Among the entries below, how many lines contain the string "matmuls"? Reply with that number alone.

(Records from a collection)
__________________________________________________

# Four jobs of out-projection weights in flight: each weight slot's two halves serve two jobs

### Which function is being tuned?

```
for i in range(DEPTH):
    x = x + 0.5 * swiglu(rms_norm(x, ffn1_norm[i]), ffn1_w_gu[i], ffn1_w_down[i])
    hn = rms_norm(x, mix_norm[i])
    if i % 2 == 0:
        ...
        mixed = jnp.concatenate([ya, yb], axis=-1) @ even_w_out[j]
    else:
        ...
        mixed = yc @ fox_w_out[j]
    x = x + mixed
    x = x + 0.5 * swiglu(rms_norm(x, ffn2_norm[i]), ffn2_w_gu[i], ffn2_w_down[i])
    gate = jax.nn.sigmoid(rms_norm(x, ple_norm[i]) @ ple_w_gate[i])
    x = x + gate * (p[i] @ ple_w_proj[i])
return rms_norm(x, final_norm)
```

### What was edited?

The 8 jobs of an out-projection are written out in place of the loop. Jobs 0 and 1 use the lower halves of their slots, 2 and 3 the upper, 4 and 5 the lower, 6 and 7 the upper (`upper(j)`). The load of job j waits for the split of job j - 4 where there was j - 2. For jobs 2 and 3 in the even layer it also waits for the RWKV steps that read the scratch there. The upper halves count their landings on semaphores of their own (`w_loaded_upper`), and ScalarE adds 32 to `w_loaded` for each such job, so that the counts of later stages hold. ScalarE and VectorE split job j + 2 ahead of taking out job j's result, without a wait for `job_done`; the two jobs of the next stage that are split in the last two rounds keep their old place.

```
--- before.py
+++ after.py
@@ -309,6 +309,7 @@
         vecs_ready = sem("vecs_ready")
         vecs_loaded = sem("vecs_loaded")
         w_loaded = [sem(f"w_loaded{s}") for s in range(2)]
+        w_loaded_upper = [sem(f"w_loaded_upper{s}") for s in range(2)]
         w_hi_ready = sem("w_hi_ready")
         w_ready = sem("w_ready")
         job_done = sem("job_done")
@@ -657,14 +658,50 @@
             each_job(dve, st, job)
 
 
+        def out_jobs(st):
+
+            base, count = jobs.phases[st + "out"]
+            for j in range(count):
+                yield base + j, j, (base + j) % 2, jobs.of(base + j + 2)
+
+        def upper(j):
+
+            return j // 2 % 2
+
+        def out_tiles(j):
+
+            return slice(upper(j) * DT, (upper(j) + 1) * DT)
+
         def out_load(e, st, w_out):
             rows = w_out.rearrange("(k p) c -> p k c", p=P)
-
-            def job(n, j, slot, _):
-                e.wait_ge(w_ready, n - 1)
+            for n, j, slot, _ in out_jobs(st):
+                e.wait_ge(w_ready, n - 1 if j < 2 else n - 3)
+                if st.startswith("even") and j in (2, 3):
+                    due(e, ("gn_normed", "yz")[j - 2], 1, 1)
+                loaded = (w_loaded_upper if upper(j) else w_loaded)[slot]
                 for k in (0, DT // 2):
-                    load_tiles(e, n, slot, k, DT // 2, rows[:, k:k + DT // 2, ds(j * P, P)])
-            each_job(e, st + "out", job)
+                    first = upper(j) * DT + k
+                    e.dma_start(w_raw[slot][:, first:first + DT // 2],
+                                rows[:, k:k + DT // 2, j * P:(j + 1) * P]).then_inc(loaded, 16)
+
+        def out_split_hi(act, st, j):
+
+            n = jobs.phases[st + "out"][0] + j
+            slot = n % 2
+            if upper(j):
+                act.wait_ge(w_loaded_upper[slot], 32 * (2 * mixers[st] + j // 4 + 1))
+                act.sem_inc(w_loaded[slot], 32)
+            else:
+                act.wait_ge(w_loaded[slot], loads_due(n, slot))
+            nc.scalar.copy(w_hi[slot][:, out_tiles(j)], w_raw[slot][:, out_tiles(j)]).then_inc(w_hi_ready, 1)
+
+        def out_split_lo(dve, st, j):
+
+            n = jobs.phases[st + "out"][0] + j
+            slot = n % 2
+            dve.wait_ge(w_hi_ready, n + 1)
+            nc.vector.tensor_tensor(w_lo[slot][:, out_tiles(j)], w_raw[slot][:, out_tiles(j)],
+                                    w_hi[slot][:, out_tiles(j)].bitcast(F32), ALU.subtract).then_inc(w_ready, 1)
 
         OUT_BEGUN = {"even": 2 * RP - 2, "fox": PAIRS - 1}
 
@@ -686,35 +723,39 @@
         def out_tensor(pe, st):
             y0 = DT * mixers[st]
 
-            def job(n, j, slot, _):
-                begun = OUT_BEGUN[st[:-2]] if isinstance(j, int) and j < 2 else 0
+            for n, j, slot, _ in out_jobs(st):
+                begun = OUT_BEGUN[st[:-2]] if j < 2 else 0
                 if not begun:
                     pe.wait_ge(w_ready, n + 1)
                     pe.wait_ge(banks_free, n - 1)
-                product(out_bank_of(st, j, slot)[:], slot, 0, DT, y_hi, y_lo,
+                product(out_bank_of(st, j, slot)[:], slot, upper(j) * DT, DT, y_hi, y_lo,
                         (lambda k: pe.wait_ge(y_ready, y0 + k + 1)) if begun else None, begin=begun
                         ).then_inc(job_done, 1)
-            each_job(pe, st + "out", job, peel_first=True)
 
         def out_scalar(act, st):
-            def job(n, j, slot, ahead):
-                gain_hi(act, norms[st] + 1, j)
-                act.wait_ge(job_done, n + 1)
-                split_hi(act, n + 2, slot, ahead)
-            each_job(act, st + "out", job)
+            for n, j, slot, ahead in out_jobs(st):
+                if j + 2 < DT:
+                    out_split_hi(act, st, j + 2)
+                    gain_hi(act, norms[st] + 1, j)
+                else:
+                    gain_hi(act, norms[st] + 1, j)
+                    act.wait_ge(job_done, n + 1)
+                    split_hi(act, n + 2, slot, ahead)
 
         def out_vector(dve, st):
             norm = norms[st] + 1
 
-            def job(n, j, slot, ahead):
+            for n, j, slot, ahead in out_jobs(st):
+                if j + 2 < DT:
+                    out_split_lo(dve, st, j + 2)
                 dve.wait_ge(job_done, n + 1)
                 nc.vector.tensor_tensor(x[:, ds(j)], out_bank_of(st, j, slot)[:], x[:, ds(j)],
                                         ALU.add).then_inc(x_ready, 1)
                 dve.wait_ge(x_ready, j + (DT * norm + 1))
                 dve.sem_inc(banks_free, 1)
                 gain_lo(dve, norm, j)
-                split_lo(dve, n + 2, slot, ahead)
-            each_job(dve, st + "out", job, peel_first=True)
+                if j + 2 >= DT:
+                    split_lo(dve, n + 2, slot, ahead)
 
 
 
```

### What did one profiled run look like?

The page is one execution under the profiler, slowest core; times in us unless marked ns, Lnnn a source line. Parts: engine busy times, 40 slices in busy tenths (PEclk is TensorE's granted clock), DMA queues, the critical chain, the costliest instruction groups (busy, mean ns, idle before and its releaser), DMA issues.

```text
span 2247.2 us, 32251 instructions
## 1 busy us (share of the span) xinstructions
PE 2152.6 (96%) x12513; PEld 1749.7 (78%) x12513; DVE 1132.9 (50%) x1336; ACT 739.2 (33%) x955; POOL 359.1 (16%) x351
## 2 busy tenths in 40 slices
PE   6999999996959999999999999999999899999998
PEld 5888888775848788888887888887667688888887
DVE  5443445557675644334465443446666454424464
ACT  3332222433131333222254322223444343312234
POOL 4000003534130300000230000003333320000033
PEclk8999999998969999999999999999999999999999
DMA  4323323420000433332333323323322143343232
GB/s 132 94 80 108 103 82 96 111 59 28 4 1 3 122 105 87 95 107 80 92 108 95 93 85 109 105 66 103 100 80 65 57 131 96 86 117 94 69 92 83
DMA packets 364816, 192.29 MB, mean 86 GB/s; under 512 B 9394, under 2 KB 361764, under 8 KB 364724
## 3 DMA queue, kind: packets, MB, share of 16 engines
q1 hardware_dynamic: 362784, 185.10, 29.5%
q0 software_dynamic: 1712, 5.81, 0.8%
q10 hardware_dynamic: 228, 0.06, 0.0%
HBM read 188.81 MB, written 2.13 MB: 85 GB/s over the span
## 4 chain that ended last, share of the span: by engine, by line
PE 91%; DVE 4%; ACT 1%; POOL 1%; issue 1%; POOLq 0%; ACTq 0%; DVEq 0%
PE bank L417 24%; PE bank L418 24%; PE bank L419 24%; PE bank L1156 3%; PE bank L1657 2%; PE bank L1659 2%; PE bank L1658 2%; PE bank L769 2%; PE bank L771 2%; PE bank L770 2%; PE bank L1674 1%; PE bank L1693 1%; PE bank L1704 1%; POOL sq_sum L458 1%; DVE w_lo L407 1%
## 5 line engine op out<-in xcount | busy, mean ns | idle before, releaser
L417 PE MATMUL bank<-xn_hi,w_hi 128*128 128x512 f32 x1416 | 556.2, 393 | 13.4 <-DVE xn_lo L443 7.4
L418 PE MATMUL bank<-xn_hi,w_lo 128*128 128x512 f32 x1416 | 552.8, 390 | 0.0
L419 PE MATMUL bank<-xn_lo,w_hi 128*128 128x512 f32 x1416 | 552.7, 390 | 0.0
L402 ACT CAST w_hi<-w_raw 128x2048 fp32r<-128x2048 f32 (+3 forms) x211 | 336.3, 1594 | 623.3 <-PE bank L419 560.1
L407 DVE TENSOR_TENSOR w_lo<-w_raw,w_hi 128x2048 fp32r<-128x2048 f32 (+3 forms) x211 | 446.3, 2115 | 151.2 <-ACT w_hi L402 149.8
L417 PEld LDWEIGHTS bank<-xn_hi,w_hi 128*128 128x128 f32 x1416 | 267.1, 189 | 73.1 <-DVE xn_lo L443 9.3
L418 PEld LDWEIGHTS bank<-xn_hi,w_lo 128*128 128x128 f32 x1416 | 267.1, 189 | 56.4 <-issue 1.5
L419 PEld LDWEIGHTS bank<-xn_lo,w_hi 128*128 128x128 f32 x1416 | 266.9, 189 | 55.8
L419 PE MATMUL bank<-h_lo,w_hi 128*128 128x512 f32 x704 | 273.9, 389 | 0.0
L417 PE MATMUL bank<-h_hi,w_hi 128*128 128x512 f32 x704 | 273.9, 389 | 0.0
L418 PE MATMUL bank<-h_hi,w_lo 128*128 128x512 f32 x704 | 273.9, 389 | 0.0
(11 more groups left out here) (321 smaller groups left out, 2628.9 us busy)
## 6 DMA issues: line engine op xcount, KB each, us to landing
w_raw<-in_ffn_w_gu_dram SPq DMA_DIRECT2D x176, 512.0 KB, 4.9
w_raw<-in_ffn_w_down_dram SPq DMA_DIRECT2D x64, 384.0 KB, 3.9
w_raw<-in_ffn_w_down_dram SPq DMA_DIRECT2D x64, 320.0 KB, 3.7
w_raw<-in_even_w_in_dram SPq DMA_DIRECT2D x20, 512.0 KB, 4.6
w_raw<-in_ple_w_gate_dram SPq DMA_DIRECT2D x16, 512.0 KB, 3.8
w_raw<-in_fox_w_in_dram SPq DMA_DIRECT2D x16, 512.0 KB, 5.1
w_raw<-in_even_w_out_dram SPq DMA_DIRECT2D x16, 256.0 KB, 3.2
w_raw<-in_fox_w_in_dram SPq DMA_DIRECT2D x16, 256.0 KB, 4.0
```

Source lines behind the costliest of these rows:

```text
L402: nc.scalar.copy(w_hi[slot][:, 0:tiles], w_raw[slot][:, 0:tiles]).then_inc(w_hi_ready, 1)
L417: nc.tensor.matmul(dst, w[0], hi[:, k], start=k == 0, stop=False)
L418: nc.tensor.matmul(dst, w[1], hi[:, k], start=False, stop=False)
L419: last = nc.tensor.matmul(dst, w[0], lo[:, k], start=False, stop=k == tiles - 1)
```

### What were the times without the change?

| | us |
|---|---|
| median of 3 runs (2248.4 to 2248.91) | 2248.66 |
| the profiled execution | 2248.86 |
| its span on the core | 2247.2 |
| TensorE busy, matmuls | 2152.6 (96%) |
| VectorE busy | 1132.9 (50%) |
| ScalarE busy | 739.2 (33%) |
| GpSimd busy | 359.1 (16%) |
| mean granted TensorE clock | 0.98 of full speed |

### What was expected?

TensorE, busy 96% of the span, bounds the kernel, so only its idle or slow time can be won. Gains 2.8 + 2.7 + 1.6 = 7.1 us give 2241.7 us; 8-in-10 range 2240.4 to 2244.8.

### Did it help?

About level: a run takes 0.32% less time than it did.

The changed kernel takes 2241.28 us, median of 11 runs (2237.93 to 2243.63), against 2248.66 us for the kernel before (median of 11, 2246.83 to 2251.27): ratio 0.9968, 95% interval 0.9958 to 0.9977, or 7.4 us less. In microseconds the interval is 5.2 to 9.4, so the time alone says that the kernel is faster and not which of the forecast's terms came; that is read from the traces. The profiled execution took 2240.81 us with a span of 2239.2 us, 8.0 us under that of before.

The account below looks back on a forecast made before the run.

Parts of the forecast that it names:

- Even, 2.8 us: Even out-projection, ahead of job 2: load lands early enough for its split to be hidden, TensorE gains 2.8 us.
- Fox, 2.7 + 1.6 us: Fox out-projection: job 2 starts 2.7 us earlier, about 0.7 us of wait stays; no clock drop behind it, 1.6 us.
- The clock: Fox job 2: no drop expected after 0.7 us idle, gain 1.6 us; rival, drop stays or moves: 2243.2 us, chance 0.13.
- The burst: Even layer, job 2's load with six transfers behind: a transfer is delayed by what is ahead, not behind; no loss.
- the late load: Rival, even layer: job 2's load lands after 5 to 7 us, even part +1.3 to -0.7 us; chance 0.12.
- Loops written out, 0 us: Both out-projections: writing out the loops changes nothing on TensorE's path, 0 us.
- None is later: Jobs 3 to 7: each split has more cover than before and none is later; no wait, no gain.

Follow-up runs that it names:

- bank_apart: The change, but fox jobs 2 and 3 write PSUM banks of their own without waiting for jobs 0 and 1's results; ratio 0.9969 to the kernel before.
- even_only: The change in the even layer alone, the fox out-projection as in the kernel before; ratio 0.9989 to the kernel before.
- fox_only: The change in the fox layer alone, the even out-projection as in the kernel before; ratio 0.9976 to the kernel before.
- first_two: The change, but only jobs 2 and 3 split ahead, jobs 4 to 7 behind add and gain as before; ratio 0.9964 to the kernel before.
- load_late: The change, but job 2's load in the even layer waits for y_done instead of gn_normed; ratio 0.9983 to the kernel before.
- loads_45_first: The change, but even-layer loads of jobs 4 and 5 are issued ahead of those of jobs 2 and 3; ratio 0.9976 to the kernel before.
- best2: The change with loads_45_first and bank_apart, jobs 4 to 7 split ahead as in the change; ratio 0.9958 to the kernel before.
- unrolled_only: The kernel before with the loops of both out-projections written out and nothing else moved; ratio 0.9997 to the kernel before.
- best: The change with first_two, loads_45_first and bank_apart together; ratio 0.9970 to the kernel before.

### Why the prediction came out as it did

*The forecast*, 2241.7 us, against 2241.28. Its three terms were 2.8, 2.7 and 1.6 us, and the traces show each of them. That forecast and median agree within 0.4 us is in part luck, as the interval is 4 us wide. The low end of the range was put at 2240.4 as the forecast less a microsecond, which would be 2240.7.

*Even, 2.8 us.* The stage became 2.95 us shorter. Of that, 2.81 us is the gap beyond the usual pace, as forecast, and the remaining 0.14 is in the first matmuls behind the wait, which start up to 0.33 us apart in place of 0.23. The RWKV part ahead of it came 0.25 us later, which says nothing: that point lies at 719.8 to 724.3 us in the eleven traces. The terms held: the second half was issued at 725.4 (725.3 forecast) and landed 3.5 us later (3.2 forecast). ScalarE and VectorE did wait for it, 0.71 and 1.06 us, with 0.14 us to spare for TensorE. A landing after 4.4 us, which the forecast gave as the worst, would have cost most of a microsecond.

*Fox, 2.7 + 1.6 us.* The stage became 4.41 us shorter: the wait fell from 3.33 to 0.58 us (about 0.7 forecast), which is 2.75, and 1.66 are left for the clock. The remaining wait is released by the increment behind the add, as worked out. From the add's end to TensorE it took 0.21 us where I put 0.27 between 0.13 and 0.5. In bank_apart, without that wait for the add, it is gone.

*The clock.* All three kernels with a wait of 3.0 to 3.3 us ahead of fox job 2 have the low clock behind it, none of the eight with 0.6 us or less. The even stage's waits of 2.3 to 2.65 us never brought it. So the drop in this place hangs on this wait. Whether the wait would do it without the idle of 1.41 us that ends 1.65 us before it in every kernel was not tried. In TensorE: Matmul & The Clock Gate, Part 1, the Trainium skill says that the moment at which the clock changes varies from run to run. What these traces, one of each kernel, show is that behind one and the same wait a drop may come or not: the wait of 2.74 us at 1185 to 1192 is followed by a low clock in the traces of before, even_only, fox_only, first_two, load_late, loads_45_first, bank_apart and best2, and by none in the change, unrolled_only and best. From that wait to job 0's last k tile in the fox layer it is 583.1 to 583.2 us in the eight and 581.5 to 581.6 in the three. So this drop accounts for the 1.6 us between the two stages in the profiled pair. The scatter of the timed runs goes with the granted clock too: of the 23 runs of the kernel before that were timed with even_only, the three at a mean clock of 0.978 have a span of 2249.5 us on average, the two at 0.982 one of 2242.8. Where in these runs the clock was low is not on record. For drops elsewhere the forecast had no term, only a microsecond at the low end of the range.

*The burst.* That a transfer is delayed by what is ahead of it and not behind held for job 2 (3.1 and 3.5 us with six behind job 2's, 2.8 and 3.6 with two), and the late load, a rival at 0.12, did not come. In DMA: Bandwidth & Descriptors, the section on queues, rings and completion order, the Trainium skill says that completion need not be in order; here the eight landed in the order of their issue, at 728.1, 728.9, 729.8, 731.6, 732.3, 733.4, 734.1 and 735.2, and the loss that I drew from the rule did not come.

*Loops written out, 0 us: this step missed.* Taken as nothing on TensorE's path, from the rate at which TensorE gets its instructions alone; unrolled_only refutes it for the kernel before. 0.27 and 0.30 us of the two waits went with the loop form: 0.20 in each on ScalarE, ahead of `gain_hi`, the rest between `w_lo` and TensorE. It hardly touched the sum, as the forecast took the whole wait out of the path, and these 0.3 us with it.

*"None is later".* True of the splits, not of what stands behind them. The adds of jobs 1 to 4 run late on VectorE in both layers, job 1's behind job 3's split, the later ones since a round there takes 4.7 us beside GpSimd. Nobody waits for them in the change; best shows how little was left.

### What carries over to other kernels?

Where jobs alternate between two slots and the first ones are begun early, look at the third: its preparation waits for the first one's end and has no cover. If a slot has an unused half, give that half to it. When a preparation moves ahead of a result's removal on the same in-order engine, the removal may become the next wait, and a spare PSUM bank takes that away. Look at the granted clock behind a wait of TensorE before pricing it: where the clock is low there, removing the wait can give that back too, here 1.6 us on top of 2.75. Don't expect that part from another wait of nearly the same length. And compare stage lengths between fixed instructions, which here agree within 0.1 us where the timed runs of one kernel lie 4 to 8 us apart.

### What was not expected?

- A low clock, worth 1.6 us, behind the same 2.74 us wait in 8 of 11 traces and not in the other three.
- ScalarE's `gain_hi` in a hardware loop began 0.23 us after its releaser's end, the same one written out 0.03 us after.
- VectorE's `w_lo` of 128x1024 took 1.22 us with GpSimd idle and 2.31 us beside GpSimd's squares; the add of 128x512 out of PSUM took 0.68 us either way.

__________________________________________________

_Solution for this problem_
2